------ Data in this exercise

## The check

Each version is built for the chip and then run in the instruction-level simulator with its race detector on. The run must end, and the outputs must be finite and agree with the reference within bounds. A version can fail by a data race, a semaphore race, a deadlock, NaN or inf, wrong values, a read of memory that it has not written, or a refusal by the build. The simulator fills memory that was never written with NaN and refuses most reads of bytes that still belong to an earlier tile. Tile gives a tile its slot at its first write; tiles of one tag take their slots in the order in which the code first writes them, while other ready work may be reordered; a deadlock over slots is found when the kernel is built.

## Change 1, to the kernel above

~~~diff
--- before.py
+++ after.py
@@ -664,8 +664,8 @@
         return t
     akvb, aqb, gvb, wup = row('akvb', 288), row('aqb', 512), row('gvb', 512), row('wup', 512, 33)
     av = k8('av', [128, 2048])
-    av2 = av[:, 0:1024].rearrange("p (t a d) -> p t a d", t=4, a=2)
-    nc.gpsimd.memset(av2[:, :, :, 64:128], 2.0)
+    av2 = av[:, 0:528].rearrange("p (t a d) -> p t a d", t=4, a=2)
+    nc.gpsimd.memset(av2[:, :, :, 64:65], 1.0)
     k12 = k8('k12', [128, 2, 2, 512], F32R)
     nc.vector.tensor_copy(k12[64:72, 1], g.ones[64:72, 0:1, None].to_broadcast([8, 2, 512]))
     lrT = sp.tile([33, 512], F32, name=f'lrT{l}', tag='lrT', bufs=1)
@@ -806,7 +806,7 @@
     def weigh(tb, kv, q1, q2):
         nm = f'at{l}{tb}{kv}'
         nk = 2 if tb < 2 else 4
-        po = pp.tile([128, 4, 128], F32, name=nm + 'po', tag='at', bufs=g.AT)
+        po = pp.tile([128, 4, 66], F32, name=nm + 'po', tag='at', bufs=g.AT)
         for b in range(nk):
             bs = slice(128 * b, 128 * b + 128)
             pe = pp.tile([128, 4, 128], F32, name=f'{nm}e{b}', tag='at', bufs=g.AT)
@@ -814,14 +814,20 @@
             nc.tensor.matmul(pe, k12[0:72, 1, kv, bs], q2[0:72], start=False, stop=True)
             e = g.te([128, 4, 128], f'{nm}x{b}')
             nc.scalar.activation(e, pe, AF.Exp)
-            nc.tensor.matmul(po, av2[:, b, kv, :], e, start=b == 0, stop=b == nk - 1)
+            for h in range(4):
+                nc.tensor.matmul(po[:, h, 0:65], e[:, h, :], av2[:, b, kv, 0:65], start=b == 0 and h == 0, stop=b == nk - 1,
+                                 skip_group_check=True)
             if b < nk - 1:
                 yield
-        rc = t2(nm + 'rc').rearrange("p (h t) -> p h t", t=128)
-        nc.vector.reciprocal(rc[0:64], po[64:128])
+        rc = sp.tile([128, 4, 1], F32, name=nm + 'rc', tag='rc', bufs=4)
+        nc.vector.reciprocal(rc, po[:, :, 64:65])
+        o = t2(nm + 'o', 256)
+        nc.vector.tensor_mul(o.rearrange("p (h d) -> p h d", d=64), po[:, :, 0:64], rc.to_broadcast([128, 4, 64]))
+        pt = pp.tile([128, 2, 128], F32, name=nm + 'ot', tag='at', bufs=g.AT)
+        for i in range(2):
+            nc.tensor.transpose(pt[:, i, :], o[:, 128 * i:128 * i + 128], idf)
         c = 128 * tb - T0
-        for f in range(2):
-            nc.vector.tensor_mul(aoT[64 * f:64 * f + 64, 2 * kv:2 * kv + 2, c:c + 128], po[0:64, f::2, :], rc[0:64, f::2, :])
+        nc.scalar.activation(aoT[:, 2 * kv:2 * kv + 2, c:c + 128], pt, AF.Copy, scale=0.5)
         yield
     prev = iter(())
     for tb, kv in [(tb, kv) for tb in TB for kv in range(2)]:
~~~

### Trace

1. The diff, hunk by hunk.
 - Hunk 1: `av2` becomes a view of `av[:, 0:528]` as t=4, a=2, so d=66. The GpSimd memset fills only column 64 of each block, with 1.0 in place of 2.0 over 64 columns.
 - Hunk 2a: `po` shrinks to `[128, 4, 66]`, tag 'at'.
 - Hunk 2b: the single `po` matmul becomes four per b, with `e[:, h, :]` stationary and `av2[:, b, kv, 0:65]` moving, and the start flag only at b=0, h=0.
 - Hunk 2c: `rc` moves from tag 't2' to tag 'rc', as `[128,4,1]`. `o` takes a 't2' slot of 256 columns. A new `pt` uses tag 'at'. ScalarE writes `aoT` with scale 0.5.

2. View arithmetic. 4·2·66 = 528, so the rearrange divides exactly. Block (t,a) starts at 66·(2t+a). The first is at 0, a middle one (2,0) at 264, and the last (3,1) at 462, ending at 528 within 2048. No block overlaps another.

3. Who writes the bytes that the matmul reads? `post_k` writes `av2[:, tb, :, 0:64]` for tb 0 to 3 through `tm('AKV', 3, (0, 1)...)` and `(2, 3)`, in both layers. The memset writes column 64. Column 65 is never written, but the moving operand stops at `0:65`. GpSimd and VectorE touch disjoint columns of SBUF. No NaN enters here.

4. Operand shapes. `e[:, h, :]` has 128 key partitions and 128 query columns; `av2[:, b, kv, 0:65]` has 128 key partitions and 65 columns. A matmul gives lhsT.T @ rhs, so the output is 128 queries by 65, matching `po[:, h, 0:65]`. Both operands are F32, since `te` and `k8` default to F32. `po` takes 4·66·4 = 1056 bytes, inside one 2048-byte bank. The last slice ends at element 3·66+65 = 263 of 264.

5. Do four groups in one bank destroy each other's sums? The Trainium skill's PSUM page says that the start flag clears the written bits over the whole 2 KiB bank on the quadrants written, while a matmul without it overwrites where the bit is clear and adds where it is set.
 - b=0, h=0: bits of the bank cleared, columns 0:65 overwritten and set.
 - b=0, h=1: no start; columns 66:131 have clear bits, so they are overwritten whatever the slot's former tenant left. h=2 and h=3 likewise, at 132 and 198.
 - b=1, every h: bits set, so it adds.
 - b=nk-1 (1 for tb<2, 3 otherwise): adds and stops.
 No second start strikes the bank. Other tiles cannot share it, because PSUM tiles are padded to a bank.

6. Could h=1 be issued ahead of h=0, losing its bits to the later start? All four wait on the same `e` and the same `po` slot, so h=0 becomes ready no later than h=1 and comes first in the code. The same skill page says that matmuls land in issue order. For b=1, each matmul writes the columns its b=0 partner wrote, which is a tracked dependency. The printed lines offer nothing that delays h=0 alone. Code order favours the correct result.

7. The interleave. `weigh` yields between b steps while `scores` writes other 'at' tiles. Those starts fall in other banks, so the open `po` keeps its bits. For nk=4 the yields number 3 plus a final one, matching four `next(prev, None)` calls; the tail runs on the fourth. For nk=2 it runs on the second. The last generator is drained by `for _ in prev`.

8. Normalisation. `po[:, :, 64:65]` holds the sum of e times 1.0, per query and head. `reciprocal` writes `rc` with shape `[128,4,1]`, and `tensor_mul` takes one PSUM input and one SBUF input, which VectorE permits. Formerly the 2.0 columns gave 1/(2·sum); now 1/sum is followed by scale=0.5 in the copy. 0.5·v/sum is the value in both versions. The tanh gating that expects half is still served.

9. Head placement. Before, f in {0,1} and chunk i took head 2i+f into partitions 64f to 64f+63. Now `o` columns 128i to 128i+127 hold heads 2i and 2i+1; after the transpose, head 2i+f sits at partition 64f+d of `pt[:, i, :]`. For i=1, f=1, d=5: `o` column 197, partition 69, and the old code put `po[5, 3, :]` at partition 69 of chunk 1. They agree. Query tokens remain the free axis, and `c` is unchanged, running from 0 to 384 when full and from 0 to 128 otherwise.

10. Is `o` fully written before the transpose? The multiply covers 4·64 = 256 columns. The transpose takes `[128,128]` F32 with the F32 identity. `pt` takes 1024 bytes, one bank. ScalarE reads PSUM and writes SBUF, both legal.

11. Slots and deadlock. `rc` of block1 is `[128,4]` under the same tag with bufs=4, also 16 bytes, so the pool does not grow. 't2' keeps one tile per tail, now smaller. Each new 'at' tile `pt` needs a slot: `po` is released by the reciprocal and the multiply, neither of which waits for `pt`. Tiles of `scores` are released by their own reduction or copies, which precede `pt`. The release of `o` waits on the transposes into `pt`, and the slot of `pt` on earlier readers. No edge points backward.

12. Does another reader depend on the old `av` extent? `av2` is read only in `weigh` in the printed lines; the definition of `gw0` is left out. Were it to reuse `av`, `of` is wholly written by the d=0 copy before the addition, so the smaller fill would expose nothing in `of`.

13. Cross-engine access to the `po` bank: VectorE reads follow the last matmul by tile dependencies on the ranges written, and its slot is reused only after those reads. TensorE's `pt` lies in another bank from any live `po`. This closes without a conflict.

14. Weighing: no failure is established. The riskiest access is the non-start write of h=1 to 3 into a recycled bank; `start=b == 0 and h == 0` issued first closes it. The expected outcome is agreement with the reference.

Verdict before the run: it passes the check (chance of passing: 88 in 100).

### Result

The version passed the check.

------------

- [Your instructions]:
Tally the lines of the entries that include the word "without" and give only the total.

- [Answer for the task]:
2